─── Supplied records
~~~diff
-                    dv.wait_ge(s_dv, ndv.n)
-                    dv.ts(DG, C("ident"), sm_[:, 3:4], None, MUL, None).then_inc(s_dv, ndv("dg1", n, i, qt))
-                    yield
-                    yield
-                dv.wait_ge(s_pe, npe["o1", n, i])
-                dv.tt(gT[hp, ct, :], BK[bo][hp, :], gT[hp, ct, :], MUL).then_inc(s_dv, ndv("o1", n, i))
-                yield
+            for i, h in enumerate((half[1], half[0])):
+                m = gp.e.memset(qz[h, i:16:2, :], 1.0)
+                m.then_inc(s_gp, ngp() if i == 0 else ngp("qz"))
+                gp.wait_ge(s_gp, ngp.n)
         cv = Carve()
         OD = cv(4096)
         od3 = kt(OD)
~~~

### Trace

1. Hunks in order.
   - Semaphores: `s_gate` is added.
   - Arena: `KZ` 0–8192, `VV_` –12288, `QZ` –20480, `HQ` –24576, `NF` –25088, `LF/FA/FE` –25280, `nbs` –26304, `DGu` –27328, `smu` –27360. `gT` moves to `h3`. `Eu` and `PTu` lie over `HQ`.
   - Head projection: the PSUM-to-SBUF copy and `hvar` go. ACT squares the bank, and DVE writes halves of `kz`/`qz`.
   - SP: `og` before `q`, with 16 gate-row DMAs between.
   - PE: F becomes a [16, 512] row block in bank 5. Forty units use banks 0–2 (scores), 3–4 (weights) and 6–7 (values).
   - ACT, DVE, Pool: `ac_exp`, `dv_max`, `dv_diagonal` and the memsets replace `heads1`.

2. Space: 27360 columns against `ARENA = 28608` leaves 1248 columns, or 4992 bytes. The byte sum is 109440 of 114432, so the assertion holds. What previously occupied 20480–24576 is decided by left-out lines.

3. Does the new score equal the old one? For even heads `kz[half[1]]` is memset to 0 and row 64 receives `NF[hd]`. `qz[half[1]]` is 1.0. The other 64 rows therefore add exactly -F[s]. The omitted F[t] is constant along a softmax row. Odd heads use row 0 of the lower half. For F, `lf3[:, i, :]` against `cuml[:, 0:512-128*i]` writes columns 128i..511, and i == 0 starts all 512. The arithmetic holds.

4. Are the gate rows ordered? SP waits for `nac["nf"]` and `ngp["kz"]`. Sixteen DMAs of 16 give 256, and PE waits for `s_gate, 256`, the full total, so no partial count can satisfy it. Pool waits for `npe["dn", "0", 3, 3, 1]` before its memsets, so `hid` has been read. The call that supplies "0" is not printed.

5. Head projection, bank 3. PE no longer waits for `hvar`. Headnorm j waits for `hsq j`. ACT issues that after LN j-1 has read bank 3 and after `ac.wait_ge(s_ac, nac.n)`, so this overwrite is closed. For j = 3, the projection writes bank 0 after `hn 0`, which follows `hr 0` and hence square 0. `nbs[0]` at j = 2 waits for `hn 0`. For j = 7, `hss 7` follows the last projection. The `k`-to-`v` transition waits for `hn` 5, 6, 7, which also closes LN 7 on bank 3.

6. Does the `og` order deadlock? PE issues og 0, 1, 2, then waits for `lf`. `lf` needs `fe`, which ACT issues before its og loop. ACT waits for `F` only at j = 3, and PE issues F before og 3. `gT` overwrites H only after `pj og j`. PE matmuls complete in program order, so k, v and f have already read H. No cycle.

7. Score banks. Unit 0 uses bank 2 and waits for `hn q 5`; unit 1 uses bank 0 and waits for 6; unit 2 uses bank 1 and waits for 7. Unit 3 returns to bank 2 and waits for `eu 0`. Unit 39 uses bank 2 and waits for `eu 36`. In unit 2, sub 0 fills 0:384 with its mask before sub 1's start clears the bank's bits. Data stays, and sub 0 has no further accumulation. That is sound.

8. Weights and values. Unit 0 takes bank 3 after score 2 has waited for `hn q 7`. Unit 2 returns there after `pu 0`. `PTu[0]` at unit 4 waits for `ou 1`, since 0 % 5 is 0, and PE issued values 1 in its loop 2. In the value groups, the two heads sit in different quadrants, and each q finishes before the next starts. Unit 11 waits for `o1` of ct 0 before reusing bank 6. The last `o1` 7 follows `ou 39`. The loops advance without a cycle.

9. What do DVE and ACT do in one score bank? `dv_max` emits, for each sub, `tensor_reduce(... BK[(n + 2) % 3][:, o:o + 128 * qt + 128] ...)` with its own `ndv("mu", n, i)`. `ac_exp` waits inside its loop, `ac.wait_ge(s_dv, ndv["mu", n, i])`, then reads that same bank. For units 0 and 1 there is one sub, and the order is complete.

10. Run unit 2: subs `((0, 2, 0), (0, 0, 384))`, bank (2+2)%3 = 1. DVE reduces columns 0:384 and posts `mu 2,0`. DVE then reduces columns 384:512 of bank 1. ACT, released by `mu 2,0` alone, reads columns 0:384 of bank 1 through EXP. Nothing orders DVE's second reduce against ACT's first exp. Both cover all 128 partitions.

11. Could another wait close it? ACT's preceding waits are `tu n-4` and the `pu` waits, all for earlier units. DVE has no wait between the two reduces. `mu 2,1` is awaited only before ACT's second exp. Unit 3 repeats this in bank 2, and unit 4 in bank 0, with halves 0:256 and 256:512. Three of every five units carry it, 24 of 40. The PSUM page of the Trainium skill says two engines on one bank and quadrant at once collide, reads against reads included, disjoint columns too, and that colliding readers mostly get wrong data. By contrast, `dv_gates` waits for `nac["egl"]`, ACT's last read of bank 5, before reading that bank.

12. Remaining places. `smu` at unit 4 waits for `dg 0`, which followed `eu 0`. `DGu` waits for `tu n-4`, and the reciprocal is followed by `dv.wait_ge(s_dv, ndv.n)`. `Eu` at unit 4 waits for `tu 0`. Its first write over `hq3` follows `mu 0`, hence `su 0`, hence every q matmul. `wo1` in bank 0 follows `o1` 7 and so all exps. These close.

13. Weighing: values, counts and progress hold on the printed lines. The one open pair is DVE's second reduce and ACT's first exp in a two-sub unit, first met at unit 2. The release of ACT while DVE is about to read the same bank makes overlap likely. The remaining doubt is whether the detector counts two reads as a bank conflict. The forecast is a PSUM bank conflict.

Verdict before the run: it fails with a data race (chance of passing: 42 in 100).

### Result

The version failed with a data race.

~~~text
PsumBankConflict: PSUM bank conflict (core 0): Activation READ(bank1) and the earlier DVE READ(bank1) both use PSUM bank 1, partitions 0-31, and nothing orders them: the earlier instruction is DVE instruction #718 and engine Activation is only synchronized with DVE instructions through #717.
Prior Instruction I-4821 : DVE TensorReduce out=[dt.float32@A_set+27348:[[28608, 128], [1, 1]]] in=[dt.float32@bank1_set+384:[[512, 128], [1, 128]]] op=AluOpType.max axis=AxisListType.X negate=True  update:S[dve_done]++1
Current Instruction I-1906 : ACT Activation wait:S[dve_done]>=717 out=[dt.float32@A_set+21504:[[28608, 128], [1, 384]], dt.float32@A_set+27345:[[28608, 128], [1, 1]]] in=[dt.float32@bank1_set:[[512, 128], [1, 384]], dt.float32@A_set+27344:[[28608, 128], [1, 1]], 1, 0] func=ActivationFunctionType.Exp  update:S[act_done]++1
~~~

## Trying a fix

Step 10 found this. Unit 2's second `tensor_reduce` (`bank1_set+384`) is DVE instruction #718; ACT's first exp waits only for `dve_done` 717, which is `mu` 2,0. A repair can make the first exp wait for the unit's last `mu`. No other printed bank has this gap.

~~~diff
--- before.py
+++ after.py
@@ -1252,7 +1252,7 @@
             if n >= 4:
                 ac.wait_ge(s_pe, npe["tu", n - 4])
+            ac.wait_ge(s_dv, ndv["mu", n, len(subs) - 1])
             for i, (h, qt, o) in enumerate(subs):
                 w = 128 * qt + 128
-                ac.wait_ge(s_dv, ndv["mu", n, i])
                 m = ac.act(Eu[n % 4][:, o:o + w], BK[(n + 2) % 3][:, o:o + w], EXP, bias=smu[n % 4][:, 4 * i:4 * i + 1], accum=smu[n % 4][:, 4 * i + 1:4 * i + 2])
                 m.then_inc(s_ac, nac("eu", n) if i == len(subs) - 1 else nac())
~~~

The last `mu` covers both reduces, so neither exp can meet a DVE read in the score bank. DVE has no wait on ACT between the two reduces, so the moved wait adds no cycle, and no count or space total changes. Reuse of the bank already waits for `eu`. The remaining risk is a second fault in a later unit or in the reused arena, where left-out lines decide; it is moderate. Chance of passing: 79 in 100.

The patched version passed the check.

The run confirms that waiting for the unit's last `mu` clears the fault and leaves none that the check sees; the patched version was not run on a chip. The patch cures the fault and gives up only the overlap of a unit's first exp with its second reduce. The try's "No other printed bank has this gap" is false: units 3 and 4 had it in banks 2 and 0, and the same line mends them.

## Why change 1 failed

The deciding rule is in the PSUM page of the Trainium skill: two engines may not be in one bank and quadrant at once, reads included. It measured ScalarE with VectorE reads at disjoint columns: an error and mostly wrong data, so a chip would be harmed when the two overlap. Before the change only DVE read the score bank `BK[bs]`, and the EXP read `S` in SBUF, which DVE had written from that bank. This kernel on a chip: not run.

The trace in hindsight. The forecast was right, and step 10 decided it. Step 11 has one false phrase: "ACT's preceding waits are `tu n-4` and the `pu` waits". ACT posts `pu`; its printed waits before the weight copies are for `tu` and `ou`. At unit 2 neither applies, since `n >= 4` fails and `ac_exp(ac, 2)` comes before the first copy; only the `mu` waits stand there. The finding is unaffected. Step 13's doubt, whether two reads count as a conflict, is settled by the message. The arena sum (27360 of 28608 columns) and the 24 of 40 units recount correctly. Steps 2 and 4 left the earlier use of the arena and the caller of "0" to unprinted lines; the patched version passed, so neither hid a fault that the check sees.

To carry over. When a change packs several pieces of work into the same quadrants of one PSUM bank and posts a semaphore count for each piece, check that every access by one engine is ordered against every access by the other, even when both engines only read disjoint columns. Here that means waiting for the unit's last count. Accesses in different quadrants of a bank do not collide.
──────
_Exercise goal_: From the line holding "The version failed with a data race." to the line holding "Prior Instruction I-4821", inclusive, restate each line above exactly as written.

_Solved problem_:
The version failed with a data race.

~~~text
PsumBankConflict: PSUM bank conflict (core 0): Activation READ(bank1) and the earlier DVE READ(bank1) both use PSUM bank 1, partitions 0-31, and nothing orders them: the earlier instruction is DVE instruction #718 and engine Activation is only synchronized with DVE instructions through #717.
Prior Instruction I-4821 : DVE TensorReduce out=[dt.float32@A_set+27348:[[28608, 128], [1, 1]]] in=[dt.float32@bank1_set+384:[[512, 128], [1, 128]]] op=AluOpType.max axis=AxisListType.X negate=True  update:S[dve_done]++1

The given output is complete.